EXERCISE INSTRUCTIONS: The entries below are to be written out again without alteration.

--- START ---

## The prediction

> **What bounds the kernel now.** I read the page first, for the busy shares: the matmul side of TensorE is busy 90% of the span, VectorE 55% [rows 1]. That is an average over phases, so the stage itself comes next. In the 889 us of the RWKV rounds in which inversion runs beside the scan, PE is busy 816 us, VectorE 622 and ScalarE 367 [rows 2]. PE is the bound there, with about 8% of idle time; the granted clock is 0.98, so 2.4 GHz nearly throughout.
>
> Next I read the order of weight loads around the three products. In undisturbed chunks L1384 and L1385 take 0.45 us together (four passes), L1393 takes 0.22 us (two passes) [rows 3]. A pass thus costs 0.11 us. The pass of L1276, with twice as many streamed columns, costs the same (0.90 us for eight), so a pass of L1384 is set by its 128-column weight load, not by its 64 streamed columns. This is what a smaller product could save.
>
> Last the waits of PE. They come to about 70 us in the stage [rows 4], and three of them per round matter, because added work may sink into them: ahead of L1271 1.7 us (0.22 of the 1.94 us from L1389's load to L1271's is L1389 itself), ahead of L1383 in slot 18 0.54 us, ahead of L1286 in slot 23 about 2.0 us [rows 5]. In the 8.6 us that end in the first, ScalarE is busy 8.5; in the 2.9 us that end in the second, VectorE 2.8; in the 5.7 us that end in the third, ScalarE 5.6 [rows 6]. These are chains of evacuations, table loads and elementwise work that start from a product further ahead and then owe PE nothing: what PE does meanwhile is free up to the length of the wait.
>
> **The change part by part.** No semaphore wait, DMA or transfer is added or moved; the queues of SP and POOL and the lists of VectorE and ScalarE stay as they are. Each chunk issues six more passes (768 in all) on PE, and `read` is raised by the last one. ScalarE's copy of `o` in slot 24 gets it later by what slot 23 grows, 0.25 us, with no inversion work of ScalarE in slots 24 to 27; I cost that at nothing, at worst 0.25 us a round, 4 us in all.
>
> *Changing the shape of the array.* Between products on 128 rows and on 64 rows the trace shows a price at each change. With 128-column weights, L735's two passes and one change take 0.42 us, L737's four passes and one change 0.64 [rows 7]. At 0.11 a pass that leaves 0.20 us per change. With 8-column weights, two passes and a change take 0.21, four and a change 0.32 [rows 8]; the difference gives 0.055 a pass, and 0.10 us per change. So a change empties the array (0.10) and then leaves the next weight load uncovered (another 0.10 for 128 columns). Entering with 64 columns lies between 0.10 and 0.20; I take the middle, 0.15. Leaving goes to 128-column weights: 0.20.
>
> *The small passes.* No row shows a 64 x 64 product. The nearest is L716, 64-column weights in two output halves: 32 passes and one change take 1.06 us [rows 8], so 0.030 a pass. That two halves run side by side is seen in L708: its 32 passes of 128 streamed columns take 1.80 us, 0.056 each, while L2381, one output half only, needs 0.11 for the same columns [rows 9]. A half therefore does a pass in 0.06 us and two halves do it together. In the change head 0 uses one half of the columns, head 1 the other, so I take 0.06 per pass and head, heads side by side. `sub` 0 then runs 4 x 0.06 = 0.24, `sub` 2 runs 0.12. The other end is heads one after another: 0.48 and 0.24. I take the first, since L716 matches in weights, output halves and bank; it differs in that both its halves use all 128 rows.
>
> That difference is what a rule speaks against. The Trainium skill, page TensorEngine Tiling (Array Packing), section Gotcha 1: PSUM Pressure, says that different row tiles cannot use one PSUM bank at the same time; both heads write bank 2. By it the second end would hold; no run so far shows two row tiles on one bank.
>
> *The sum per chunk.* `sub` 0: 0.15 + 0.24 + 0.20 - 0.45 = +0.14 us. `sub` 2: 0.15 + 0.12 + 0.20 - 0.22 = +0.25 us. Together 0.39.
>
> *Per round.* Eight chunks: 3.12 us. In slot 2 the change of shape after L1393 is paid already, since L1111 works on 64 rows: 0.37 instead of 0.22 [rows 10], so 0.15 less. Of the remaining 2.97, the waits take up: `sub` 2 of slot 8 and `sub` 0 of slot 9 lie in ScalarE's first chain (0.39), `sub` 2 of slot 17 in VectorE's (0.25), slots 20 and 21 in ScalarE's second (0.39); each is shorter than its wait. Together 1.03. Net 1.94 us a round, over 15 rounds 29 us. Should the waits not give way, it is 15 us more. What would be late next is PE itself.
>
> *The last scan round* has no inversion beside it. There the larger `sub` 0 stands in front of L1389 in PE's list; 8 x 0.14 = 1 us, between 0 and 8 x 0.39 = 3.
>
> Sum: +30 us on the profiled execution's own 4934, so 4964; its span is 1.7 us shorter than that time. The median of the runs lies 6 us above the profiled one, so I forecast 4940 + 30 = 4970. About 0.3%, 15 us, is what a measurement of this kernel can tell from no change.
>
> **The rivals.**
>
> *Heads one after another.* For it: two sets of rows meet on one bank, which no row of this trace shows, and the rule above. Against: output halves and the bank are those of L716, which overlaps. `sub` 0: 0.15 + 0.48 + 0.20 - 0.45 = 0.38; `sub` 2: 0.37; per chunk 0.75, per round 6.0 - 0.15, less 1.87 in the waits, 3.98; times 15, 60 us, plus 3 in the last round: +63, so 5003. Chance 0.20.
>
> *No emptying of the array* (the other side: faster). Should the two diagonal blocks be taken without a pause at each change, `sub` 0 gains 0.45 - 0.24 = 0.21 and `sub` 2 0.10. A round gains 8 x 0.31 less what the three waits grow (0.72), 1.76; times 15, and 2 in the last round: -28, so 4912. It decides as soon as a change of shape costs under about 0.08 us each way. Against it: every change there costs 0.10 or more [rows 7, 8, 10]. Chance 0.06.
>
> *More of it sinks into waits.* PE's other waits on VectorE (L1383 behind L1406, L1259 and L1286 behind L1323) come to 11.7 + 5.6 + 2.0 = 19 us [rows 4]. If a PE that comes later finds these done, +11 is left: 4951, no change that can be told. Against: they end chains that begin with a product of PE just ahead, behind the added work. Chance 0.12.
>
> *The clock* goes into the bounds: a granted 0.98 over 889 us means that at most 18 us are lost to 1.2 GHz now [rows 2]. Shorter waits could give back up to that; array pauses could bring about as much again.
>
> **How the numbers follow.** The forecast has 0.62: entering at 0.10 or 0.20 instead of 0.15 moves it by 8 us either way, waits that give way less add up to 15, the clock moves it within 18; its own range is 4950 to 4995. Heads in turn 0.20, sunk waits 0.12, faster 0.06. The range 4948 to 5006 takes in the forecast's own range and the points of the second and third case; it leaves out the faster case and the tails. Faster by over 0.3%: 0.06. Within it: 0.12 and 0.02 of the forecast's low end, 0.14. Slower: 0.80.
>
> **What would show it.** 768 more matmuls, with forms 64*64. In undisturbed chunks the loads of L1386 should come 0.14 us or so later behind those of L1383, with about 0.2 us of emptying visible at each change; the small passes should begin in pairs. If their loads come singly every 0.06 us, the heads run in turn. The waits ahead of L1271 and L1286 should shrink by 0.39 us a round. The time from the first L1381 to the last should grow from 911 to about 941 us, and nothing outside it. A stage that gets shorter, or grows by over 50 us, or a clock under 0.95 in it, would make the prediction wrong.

--- END ---

EXERCISE ANSWER:
## The prediction

> **What bounds the kernel now.** I read the page first, for the busy shares: the matmul side of TensorE is busy 90% of the span, VectorE 55% [rows 1]. That is an average over phases, so the stage itself comes next. In the 889 us of the RWKV rounds in which inversion runs beside the scan, PE is busy 816 us, VectorE 622 and ScalarE 367 [rows 2]. PE is the bound there, with about 8% of idle time; the granted clock is 0.98, so 2.4 GHz nearly throughout.
>
> Next I read the order of weight loads around the three products. In undisturbed chunks L1384 and L1385 take 0.45 us together (four passes), L1393 takes 0.22 us (two passes) [rows 3]. A pass thus costs 0.11 us. The pass of L1276, with twice as many streamed columns, costs the same (0.90 us for eight), so a pass of L1384 is set by its 128-column weight load, not by its 64 streamed columns. This is what a smaller product could save.
>
> Last the waits of PE. They come to about 70 us in the stage [rows 4], and three of them per round matter, because added work may sink into them: ahead of L1271 1.7 us (0.22 of the 1.94 us from L1389's load to L1271's is L1389 itself), ahead of L1383 in slot 18 0.54 us, ahead of L1286 in slot 23 about 2.0 us [rows 5]. In the 8.6 us that end in the first, ScalarE is busy 8.5; in the 2.9 us that end in the second, VectorE 2.8; in the 5.7 us that end in the third, ScalarE 5.6 [rows 6]. These are chains of evacuations, table loads and elementwise work that start from a product further ahead and then owe PE nothing: what PE does meanwhile is free up to the length of the wait.
>
> **The change part by part.** No semaphore wait, DMA or transfer is added or moved; the queues of SP and POOL and the lists of VectorE and ScalarE stay as they are. Each chunk issues six more passes (768 in all) on PE, and `read` is raised by the last one. ScalarE's copy of `o` in slot 24 gets it later by what slot 23 grows, 0.25 us, with no inversion work of ScalarE in slots 24 to 27; I cost that at nothing, at worst 0.25 us a round, 4 us in all.
>
> *Changing the shape of the array.* Between products on 128 rows and on 64 rows the trace shows a price at each change. With 128-column weights, L735's two passes and one change take 0.42 us, L737's four passes and one change 0.64 [rows 7]. At 0.11 a pass that leaves 0.20 us per change. With 8-column weights, two passes and a change take 0.21, four and a change 0.32 [rows 8]; the difference gives 0.055 a pass, and 0.10 us per change. So a change empties the array (0.10) and then leaves the next weight load uncovered (another 0.10 for 128 columns). Entering with 64 columns lies between 0.10 and 0.20; I take the middle, 0.15. Leaving goes to 128-column weights: 0.20.
>
> *The small passes.* No row shows a 64 x 64 product. The nearest is L716, 64-column weights in two output halves: 32 passes and one change take 1.06 us [rows 8], so 0.030 a pass. That two halves run side by side is seen in L708: its 32 passes of 128 streamed columns take 1.80 us, 0.056 each, while L2381, one output half only, needs 0.11 for the same columns [rows 9]. A half therefore does a pass in 0.06 us and two halves do it together. In the change head 0 uses one half of the columns, head 1 the other, so I take 0.06 per pass and head, heads side by side. `sub` 0 then runs 4 x 0.06 = 0.24, `sub` 2 runs 0.12. The other end is heads one after another: 0.48 and 0.24. I take the first, since L716 matches in weights, output halves and bank; it differs in that both its halves use all 128 rows.
>
> That difference is what a rule speaks against. The Trainium skill, page TensorEngine Tiling (Array Packing), section Gotcha 1: PSUM Pressure, says that different row tiles cannot use one PSUM bank at the same time; both heads write bank 2. By it the second end would hold; no run so far shows two row tiles on one bank.
>
> *The sum per chunk.* `sub` 0: 0.15 + 0.24 + 0.20 - 0.45 = +0.14 us. `sub` 2: 0.15 + 0.12 + 0.20 - 0.22 = +0.25 us. Together 0.39.
>
> *Per round.* Eight chunks: 3.12 us. In slot 2 the change of shape after L1393 is paid already, since L1111 works on 64 rows: 0.37 instead of 0.22 [rows 10], so 0.15 less. Of the remaining 2.97, the waits take up: `sub` 2 of slot 8 and `sub` 0 of slot 9 lie in ScalarE's first chain (0.39), `sub` 2 of slot 17 in VectorE's (0.25), slots 20 and 21 in ScalarE's second (0.39); each is shorter than its wait. Together 1.03. Net 1.94 us a round, over 15 rounds 29 us. Should the waits not give way, it is 15 us more. What would be late next is PE itself.
>
> *The last scan round* has no inversion beside it. There the larger `sub` 0 stands in front of L1389 in PE's list; 8 x 0.14 = 1 us, between 0 and 8 x 0.39 = 3.
>
> Sum: +30 us on the profiled execution's own 4934, so 4964; its span is 1.7 us shorter than that time. The median of the runs lies 6 us above the profiled one, so I forecast 4940 + 30 = 4970. About 0.3%, 15 us, is what a measurement of this kernel can tell from no change.
>
> **The rivals.**
>
> *Heads one after another.* For it: two sets of rows meet on one bank, which no row of this trace shows, and the rule above. Against: output halves and the bank are those of L716, which overlaps. `sub` 0: 0.15 + 0.48 + 0.20 - 0.45 = 0.38; `sub` 2: 0.37; per chunk 0.75, per round 6.0 - 0.15, less 1.87 in the waits, 3.98; times 15, 60 us, plus 3 in the last round: +63, so 5003. Chance 0.20.
>
> *No emptying of the array* (the other side: faster). Should the two diagonal blocks be taken without a pause at each change, `sub` 0 gains 0.45 - 0.24 = 0.21 and `sub` 2 0.10. A round gains 8 x 0.31 less what the three waits grow (0.72), 1.76; times 15, and 2 in the last round: -28, so 4912. It decides as soon as a change of shape costs under about 0.08 us each way. Against it: every change there costs 0.10 or more [rows 7, 8, 10]. Chance 0.06.
>
> *More of it sinks into waits.* PE's other waits on VectorE (L1383 behind L1406, L1259 and L1286 behind L1323) come to 11.7 + 5.6 + 2.0 = 19 us [rows 4]. If a PE that comes later finds these done, +11 is left: 4951, no change that can be told. Against: they end chains that begin with a product of PE just ahead, behind the added work. Chance 0.12.
>
> *The clock* goes into the bounds: a granted 0.98 over 889 us means that at most 18 us are lost to 1.2 GHz now [rows 2]. Shorter waits could give back up to that; array pauses could bring about as much again.
>
> **How the numbers follow.** The forecast has 0.62: entering at 0.10 or 0.20 instead of 0.15 moves it by 8 us either way, waits that give way less add up to 15, the clock moves it within 18; its own range is 4950 to 4995. Heads in turn 0.20, sunk waits 0.12, faster 0.06. The range 4948 to 5006 takes in the forecast's own range and the points of the second and third case; it leaves out the faster case and the tails. Faster by over 0.3%: 0.06. Within it: 0.12 and 0.02 of the forecast's low end, 0.14. Slower: 0.80.
>
> **What would show it.** 768 more matmuls, with forms 64*64. In undisturbed chunks the loads of L1386 should come 0.14 us or so later behind those of L1383, with about 0.2 us of emptying visible at each change; the small passes should begin in pairs. If their loads come singly every 0.06 us, the heads run in turn. The waits ahead of L1271 and L1286 should shrink by 0.39 us a round. The time from the first L1381 to the last should grow from 911 to about 941 us, and nothing outside it. A stage that gets shorter, or grows by over 50 us, or a clock under 0.95 in it, would make the prediction wrong.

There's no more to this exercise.